**WHAT YOU SHOULD DO**
Check every line of the data below for the string "result", and copy the ones that hold it.

**AVAILABLE DATA**
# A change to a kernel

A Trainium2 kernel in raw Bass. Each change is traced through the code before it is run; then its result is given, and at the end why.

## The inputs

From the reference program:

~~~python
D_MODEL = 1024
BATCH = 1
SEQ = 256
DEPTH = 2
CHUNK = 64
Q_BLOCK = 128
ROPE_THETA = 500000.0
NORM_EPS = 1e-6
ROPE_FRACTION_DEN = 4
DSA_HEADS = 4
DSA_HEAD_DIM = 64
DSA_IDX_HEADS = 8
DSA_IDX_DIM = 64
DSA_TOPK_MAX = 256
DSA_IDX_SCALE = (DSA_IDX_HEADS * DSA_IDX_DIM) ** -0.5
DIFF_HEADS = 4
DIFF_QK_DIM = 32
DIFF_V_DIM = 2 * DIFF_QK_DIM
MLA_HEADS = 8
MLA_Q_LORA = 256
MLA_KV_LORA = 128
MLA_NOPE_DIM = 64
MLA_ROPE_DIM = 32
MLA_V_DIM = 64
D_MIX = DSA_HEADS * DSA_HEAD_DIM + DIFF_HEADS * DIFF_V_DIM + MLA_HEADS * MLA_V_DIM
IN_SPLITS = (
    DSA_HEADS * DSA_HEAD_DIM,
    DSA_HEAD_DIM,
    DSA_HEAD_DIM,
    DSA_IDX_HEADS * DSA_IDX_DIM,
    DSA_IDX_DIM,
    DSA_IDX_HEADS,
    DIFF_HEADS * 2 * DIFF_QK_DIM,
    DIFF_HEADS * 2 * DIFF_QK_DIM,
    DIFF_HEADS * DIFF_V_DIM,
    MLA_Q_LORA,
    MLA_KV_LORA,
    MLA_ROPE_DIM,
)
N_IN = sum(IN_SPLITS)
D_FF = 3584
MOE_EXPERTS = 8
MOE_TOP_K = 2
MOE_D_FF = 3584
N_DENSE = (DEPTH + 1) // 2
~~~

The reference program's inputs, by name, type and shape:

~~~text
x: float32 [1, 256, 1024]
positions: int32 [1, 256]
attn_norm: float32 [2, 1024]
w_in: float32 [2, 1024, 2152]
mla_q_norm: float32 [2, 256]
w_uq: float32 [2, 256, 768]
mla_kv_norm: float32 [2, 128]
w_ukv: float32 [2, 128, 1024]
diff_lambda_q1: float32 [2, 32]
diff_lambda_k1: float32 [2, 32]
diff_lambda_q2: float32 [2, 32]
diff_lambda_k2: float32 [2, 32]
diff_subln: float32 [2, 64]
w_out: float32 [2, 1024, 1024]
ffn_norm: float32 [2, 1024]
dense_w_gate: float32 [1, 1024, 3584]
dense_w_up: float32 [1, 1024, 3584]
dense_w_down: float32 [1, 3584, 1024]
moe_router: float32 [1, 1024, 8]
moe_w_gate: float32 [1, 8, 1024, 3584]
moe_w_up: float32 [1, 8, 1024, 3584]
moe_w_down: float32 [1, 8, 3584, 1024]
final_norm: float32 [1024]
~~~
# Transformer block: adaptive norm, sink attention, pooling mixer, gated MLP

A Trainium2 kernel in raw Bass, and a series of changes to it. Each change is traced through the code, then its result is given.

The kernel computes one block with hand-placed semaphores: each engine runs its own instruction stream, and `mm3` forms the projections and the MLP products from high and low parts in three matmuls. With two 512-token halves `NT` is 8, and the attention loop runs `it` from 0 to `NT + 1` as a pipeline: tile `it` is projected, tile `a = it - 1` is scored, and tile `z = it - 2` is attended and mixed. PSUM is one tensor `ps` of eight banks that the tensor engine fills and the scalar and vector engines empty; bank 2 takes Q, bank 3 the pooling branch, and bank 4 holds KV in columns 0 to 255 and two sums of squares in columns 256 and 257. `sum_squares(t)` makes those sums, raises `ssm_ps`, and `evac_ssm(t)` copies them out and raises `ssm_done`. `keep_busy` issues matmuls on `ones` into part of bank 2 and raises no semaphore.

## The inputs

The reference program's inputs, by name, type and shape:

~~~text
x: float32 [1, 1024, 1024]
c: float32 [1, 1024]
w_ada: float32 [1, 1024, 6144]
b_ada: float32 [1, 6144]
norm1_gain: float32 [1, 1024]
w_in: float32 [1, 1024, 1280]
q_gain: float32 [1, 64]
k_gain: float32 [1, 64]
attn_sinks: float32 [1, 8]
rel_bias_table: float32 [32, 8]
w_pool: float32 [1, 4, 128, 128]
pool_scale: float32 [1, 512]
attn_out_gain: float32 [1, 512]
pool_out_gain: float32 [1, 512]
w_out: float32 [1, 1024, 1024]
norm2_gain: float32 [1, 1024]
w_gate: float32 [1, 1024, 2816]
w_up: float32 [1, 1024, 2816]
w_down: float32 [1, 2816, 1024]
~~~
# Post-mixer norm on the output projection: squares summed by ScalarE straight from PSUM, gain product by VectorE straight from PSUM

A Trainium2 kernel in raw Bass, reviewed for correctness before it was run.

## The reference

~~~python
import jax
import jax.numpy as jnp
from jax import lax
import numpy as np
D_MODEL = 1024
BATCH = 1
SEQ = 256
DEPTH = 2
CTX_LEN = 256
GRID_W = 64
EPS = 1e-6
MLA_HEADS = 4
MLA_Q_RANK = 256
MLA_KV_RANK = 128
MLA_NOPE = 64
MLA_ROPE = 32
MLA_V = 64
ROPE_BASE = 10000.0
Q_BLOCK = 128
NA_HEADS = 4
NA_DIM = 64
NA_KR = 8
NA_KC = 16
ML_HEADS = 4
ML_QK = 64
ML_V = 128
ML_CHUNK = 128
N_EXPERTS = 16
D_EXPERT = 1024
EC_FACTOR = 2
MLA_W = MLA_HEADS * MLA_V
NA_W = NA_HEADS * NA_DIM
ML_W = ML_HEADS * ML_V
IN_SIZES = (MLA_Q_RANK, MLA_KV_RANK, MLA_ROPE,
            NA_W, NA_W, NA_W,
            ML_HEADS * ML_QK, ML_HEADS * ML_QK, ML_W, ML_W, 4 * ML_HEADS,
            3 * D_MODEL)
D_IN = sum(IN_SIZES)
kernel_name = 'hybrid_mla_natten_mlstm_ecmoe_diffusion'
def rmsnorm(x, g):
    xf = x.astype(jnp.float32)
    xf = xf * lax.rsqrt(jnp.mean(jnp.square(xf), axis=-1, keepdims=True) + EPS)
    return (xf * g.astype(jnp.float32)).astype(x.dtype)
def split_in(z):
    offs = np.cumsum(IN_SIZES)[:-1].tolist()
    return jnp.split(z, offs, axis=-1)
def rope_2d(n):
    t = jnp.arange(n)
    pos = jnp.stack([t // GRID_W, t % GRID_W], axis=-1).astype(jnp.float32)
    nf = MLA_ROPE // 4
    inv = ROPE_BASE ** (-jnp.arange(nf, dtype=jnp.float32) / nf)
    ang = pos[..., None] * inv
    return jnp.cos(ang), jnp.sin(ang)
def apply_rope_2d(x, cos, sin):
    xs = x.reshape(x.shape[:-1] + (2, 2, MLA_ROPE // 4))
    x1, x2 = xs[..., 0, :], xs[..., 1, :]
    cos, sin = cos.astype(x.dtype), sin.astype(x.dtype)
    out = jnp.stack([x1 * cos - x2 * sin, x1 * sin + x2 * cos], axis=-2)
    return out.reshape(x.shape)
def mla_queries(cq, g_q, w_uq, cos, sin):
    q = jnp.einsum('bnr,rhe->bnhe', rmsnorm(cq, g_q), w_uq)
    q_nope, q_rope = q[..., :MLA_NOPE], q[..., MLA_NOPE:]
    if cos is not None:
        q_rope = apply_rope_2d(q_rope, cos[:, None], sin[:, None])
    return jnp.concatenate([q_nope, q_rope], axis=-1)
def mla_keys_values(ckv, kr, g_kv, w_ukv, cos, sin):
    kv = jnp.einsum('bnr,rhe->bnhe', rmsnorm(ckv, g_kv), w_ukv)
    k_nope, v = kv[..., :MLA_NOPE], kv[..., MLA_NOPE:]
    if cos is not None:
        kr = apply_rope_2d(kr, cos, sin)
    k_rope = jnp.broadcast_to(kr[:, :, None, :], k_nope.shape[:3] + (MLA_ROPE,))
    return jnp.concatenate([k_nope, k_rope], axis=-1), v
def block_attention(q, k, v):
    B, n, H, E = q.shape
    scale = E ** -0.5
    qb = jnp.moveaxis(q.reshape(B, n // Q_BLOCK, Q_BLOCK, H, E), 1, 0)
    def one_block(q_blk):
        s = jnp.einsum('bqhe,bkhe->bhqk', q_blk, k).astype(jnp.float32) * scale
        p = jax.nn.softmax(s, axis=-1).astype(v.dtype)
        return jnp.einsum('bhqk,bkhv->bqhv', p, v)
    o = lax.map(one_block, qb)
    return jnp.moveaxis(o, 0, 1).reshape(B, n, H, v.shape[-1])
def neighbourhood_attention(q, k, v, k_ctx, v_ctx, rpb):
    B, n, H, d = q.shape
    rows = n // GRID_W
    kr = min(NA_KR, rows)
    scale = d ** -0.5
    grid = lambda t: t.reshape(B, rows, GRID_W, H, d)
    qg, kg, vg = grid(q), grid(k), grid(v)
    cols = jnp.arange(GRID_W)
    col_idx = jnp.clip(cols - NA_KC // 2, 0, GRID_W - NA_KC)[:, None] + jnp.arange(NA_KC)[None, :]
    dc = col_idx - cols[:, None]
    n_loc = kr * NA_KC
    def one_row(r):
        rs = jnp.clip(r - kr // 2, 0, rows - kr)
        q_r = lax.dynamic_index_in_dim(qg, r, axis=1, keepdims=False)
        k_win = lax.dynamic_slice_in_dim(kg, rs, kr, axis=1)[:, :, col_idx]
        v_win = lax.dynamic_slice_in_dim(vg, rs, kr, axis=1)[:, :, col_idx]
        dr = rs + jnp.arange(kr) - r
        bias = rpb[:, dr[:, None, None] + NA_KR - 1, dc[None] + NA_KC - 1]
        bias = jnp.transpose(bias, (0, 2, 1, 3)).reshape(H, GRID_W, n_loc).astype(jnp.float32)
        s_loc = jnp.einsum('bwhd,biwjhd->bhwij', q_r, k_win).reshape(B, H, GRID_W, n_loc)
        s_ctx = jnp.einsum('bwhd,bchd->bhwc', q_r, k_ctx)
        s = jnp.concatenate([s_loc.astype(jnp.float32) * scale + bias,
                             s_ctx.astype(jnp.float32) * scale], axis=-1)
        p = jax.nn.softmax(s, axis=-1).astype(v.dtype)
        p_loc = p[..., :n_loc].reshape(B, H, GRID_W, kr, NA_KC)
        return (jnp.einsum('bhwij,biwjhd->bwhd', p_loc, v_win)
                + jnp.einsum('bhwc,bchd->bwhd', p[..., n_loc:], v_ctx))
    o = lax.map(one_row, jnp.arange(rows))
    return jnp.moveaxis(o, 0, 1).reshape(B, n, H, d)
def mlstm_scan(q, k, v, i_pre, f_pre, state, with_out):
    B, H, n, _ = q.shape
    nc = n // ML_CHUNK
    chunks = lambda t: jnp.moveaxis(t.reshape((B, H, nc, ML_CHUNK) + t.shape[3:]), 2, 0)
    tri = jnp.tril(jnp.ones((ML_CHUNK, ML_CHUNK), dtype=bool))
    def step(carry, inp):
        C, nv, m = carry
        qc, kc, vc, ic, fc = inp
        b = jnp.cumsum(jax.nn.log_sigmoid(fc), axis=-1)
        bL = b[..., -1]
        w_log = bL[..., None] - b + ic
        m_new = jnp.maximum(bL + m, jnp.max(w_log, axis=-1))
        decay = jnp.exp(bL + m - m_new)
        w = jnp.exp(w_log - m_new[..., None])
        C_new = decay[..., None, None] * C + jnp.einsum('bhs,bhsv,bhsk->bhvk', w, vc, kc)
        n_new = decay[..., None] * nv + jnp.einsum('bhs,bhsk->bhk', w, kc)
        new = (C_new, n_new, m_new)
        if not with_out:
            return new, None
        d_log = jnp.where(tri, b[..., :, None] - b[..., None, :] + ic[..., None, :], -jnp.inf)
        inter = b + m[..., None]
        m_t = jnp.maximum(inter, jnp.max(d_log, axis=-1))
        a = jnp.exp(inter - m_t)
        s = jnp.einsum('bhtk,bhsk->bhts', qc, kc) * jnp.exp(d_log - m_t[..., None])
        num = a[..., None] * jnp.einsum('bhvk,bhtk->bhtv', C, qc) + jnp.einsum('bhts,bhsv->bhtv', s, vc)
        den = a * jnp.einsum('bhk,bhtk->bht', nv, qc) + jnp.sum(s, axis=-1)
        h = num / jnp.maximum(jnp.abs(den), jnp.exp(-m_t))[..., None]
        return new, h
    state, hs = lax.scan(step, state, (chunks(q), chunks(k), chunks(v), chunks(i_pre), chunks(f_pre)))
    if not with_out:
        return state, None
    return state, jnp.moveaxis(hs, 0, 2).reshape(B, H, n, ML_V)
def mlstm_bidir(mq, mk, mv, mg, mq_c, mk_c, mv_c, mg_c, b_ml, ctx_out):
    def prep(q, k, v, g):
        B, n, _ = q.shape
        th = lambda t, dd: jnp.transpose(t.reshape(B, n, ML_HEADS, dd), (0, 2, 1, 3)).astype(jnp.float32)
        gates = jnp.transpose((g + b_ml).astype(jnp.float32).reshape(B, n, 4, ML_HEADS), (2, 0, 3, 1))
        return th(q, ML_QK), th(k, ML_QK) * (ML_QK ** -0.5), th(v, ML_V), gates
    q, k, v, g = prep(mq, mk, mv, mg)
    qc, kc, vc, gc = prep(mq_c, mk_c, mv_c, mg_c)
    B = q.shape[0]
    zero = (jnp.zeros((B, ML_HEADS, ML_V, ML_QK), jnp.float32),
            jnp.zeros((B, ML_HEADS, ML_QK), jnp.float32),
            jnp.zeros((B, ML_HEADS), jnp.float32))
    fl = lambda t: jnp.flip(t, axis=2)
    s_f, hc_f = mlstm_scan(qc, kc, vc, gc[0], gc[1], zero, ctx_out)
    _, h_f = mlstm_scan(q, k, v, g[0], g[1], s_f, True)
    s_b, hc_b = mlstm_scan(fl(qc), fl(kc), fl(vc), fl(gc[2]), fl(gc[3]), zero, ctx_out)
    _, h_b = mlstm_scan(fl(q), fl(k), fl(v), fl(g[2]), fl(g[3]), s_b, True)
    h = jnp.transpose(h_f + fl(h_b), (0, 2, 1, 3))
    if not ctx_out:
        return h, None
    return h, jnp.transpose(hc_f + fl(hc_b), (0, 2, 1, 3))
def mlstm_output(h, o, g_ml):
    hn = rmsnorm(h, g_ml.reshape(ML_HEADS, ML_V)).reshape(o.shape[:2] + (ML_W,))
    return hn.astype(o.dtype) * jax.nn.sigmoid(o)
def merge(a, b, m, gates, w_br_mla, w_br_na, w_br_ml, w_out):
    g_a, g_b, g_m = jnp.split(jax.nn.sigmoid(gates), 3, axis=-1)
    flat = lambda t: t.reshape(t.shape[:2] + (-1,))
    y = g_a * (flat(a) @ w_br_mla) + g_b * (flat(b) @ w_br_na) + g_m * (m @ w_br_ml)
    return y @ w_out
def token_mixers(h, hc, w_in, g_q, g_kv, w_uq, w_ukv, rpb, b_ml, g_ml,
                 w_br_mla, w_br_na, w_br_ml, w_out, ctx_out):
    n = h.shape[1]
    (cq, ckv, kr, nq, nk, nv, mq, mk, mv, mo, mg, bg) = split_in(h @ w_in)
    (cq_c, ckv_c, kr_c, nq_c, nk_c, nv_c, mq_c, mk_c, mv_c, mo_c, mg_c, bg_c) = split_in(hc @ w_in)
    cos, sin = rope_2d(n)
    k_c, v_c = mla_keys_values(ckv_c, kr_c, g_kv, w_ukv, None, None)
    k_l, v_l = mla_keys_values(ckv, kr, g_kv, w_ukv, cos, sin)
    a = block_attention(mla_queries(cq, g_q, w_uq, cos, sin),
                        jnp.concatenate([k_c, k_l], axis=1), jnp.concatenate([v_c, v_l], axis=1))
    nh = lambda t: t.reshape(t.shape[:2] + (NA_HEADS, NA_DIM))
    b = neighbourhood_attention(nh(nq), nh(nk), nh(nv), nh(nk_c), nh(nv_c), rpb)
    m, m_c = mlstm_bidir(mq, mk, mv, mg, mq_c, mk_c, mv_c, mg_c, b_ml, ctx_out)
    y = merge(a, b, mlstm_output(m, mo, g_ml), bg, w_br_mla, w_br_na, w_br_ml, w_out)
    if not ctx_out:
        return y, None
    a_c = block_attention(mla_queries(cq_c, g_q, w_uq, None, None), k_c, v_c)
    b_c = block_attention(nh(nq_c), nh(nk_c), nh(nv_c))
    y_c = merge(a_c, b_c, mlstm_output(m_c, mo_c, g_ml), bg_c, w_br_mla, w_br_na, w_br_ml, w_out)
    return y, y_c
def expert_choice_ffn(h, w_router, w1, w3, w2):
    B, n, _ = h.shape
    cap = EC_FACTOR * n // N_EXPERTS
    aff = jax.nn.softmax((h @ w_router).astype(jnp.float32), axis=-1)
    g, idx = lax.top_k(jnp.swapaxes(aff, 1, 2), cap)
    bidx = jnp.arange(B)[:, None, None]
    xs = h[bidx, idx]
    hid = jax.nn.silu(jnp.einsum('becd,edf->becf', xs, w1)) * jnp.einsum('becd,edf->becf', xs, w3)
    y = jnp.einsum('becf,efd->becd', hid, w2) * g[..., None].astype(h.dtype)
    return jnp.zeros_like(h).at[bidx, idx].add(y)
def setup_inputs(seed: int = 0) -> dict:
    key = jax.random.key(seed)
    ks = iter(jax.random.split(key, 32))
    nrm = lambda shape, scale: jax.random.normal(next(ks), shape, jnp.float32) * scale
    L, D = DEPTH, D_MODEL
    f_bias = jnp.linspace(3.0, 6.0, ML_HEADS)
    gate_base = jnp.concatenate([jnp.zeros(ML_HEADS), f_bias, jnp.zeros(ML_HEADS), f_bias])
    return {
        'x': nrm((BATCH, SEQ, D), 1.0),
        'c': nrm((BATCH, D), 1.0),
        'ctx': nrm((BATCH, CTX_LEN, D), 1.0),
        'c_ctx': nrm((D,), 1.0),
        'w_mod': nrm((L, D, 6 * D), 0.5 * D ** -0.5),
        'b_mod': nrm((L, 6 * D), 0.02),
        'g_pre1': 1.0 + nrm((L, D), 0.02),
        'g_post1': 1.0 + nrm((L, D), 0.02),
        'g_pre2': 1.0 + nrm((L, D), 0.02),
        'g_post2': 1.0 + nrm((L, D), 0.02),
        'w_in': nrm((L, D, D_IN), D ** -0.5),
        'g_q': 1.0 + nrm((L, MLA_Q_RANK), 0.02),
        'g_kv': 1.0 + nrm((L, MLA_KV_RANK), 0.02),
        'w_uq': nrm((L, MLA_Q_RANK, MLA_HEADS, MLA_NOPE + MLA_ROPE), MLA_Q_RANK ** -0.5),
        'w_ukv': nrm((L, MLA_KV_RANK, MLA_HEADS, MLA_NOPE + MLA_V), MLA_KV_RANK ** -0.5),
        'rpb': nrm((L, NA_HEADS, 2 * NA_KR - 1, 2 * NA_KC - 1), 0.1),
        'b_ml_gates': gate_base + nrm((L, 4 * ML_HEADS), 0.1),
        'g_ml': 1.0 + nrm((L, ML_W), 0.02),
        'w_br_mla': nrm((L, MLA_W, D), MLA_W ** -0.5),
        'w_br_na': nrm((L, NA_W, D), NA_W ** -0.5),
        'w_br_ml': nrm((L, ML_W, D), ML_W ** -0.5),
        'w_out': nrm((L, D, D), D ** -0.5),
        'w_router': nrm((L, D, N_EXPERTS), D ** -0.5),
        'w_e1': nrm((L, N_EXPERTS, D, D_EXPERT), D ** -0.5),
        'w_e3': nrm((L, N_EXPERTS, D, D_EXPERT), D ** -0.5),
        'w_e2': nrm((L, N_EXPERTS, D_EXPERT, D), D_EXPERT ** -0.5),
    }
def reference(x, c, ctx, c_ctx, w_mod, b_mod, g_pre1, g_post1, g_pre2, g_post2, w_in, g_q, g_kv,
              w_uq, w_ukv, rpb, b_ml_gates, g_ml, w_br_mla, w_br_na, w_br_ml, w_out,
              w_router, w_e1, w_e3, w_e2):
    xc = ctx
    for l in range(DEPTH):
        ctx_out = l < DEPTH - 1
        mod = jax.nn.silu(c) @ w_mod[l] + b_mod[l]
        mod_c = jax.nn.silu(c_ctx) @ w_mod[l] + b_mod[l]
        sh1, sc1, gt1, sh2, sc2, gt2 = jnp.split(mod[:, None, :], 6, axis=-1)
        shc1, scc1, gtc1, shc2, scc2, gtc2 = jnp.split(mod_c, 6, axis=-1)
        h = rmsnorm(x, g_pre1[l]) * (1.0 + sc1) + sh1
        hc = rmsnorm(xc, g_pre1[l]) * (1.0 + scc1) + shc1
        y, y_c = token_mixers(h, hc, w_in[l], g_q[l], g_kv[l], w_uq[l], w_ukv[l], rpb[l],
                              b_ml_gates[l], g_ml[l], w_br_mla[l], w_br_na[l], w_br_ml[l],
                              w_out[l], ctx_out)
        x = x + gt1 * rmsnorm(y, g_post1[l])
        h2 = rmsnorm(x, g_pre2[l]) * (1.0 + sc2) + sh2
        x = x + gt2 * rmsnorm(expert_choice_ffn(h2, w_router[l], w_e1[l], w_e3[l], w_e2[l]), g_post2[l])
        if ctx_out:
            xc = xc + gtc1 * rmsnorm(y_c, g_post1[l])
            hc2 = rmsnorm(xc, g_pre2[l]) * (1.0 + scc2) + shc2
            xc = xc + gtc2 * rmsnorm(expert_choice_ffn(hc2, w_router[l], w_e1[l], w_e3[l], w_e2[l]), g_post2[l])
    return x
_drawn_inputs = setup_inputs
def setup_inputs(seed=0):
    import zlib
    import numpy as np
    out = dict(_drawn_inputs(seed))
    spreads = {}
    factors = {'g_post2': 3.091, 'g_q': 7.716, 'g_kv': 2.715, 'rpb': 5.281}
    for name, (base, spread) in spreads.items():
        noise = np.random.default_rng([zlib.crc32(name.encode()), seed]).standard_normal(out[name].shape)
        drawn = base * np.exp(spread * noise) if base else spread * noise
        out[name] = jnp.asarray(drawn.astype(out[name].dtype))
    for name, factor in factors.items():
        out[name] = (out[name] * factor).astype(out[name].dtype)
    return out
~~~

**TASK ANSWER**
A Trainium2 kernel in raw Bass. Each change is traced through the code before it is run; then its result is given, and at the end why.
A Trainium2 kernel in raw Bass, and a series of changes to it. Each change is traced through the code, then its result is given.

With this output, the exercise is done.